:: Problem statement ::
All records must be restated word for word.

:: Data records ::
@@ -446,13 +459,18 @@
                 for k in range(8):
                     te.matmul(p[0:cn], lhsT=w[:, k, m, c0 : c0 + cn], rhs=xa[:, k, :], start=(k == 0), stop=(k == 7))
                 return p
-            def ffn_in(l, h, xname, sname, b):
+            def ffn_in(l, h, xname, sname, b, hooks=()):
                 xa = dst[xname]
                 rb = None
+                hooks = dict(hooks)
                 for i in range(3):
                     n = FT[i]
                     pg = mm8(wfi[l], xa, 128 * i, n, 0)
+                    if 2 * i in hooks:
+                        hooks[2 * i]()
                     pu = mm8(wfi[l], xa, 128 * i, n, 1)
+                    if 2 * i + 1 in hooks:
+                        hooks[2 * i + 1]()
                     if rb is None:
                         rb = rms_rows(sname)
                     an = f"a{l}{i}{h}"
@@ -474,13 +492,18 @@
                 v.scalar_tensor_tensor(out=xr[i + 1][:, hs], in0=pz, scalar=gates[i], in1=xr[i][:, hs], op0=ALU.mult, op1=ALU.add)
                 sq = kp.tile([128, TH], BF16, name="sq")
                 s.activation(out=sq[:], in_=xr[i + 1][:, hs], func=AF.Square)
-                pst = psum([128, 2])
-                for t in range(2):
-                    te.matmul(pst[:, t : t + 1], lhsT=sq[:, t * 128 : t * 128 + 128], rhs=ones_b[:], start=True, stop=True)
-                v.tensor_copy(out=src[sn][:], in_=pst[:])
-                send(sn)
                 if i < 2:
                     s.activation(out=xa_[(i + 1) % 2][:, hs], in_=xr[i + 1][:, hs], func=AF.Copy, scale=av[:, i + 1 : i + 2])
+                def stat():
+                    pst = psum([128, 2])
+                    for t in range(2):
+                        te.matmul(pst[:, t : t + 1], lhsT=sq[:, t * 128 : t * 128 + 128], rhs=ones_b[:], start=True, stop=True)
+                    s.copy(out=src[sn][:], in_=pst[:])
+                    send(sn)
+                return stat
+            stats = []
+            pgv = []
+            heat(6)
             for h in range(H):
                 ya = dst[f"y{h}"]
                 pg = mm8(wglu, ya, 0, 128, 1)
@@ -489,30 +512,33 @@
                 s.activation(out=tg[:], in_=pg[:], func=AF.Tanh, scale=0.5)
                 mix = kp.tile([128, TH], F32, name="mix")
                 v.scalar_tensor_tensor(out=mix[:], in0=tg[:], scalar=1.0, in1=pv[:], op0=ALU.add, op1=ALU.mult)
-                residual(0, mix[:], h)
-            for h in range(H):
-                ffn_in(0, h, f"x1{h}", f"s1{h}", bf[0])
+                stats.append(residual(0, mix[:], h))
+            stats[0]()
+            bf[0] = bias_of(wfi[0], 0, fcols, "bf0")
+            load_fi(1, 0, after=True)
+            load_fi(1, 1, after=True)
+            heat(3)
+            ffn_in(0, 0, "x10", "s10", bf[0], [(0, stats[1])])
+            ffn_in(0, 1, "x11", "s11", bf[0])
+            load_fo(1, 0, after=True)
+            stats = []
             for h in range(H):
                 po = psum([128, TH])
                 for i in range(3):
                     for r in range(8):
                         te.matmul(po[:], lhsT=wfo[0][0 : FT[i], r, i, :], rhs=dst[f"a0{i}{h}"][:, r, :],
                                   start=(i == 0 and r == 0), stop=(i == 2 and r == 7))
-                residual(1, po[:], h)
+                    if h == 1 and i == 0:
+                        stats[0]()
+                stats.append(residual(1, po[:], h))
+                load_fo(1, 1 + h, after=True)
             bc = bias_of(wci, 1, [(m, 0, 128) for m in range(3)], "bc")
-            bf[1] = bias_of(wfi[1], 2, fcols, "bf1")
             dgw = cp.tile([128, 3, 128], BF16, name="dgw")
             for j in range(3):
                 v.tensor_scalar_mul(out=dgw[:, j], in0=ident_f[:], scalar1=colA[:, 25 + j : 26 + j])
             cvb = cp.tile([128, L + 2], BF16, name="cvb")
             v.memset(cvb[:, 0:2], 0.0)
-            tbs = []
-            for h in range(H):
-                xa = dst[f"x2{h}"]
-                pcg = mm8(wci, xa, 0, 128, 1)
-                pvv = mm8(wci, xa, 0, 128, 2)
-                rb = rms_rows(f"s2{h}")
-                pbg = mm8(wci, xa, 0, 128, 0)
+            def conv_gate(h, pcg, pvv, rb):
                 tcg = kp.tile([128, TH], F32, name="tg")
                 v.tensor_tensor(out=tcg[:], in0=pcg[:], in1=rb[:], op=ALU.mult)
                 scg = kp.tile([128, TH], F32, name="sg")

:: Completed task ::
@@ -446,13 +459,18 @@
                 for k in range(8):
                     te.matmul(p[0:cn], lhsT=w[:, k, m, c0 : c0 + cn], rhs=xa[:, k, :], start=(k == 0), stop=(k == 7))
                 return p
-            def ffn_in(l, h, xname, sname, b):
+            def ffn_in(l, h, xname, sname, b, hooks=()):
                 xa = dst[xname]
                 rb = None
+                hooks = dict(hooks)
                 for i in range(3):
                     n = FT[i]
                     pg = mm8(wfi[l], xa, 128 * i, n, 0)
+                    if 2 * i in hooks:
+                        hooks[2 * i]()
                     pu = mm8(wfi[l], xa, 128 * i, n, 1)
+                    if 2 * i + 1 in hooks:
+                        hooks[2 * i + 1]()
                     if rb is None:
                         rb = rms_rows(sname)
                     an = f"a{l}{i}{h}"
@@ -474,13 +492,18 @@
                 v.scalar_tensor_tensor(out=xr[i + 1][:, hs], in0=pz, scalar=gates[i], in1=xr[i][:, hs], op0=ALU.mult, op1=ALU.add)
                 sq = kp.tile([128, TH], BF16, name="sq")
                 s.activation(out=sq[:], in_=xr[i + 1][:, hs], func=AF.Square)
-                pst = psum([128, 2])
-                for t in range(2):
-                    te.matmul(pst[:, t : t + 1], lhsT=sq[:, t * 128 : t * 128 + 128], rhs=ones_b[:], start=True, stop=True)
-                v.tensor_copy(out=src[sn][:], in_=pst[:])
-                send(sn)
                 if i < 2:
                     s.activation(out=xa_[(i + 1) % 2][:, hs], in_=xr[i + 1][:, hs], func=AF.Copy, scale=av[:, i + 1 : i + 2])
+                def stat():
+                    pst = psum([128, 2])
+                    for t in range(2):
+                        te.matmul(pst[:, t : t + 1], lhsT=sq[:, t * 128 : t * 128 + 128], rhs=ones_b[:], start=True, stop=True)
+                    s.copy(out=src[sn][:], in_=pst[:])
+                    send(sn)
+                return stat
+            stats = []
+            pgv = []
+            heat(6)
             for h in range(H):
                 ya = dst[f"y{h}"]
                 pg = mm8(wglu, ya, 0, 128, 1)
@@ -489,30 +512,33 @@
                 s.activation(out=tg[:], in_=pg[:], func=AF.Tanh, scale=0.5)
                 mix = kp.tile([128, TH], F32, name="mix")
                 v.scalar_tensor_tensor(out=mix[:], in0=tg[:], scalar=1.0, in1=pv[:], op0=ALU.add, op1=ALU.mult)
-                residual(0, mix[:], h)
-            for h in range(H):
-                ffn_in(0, h, f"x1{h}", f"s1{h}", bf[0])
+                stats.append(residual(0, mix[:], h))
+            stats[0]()
+            bf[0] = bias_of(wfi[0], 0, fcols, "bf0")
+            load_fi(1, 0, after=True)
+            load_fi(1, 1, after=True)
+            heat(3)
+            ffn_in(0, 0, "x10", "s10", bf[0], [(0, stats[1])])
+            ffn_in(0, 1, "x11", "s11", bf[0])
+            load_fo(1, 0, after=True)
+            stats = []
             for h in range(H):
                 po = psum([128, TH])
                 for i in range(3):
                     for r in range(8):
                         te.matmul(po[:], lhsT=wfo[0][0 : FT[i], r, i, :], rhs=dst[f"a0{i}{h}"][:, r, :],
                                   start=(i == 0 and r == 0), stop=(i == 2 and r == 7))
-                residual(1, po[:], h)
+                    if h == 1 and i == 0:
+                        stats[0]()
+                stats.append(residual(1, po[:], h))
+                load_fo(1, 1 + h, after=True)
             bc = bias_of(wci, 1, [(m, 0, 128) for m in range(3)], "bc")
-            bf[1] = bias_of(wfi[1], 2, fcols, "bf1")
             dgw = cp.tile([128, 3, 128], BF16, name="dgw")
             for j in range(3):
                 v.tensor_scalar_mul(out=dgw[:, j], in0=ident_f[:], scalar1=colA[:, 25 + j : 26 + j])
             cvb = cp.tile([128, L + 2], BF16, name="cvb")
             v.memset(cvb[:, 0:2], 0.0)
-            tbs = []
-            for h in range(H):
-                xa = dst[f"x2{h}"]
-                pcg = mm8(wci, xa, 0, 128, 1)
-                pvv = mm8(wci, xa, 0, 128, 2)
-                rb = rms_rows(f"s2{h}")
-                pbg = mm8(wci, xa, 0, 128, 0)
+            def conv_gate(h, pcg, pvv, rb):
                 tcg = kp.tile([128, TH], F32, name="tg")
                 v.tensor_tensor(out=tcg[:], in0=pcg[:], in1=rb[:], op=ALU.mult)
                 scg = kp.tile([128, TH], F32, name="sg")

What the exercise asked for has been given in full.